** MATERIAL TO PROCESS **
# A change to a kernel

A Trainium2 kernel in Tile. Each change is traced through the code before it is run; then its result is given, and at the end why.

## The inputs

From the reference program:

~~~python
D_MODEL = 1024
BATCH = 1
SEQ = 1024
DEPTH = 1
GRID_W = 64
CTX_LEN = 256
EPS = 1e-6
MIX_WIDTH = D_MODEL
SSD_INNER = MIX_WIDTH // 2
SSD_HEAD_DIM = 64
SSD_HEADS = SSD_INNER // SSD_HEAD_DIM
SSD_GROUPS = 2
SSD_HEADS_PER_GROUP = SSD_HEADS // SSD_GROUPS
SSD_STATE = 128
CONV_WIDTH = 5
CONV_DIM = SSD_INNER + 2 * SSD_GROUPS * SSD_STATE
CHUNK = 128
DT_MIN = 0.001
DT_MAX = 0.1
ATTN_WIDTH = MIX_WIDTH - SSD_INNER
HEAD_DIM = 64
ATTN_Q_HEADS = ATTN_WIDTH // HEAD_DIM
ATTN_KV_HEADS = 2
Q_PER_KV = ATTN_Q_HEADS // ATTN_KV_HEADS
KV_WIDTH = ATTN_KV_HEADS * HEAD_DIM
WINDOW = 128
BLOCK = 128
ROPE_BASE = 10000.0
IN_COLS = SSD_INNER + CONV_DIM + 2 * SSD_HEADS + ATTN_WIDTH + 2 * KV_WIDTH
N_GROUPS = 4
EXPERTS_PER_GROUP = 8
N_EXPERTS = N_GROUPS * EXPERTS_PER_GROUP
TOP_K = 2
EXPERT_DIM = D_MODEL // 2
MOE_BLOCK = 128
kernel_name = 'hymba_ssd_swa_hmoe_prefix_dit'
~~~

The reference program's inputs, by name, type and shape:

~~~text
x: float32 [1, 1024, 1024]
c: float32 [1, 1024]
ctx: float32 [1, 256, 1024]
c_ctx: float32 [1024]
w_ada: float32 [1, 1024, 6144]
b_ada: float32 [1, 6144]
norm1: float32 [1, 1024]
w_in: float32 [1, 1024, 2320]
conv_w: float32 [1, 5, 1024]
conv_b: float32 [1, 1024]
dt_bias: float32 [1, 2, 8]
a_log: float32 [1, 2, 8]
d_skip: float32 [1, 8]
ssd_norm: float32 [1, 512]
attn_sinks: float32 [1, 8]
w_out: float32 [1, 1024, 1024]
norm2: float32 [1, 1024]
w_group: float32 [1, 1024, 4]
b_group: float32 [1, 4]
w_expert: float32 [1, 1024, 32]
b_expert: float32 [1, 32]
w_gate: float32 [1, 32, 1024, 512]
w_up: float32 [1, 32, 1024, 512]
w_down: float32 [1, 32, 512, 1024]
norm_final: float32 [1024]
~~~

** TASK INSTRUCTIONS **
Restate exactly the records above from their first line through the line that holds "N_GROUPS = 4", please, including both and leaving out all others.

** YOUR SOLUTION **
# A change to a kernel

A Trainium2 kernel in Tile. Each change is traced through the code before it is run; then its result is given, and at the end why.

## The inputs

From the reference program:

~~~python
D_MODEL = 1024
BATCH = 1
SEQ = 1024
DEPTH = 1
GRID_W = 64
CTX_LEN = 256
EPS = 1e-6
MIX_WIDTH = D_MODEL
SSD_INNER = MIX_WIDTH // 2
SSD_HEAD_DIM = 64
SSD_HEADS = SSD_INNER // SSD_HEAD_DIM
SSD_GROUPS = 2
SSD_HEADS_PER_GROUP = SSD_HEADS // SSD_GROUPS
SSD_STATE = 128
CONV_WIDTH = 5
CONV_DIM = SSD_INNER + 2 * SSD_GROUPS * SSD_STATE
CHUNK = 128
DT_MIN = 0.001
DT_MAX = 0.1
ATTN_WIDTH = MIX_WIDTH - SSD_INNER
HEAD_DIM = 64
ATTN_Q_HEADS = ATTN_WIDTH // HEAD_DIM
ATTN_KV_HEADS = 2
Q_PER_KV = ATTN_Q_HEADS // ATTN_KV_HEADS
KV_WIDTH = ATTN_KV_HEADS * HEAD_DIM
WINDOW = 128
BLOCK = 128
ROPE_BASE = 10000.0
IN_COLS = SSD_INNER + CONV_DIM + 2 * SSD_HEADS + ATTN_WIDTH + 2 * KV_WIDTH
N_GROUPS = 4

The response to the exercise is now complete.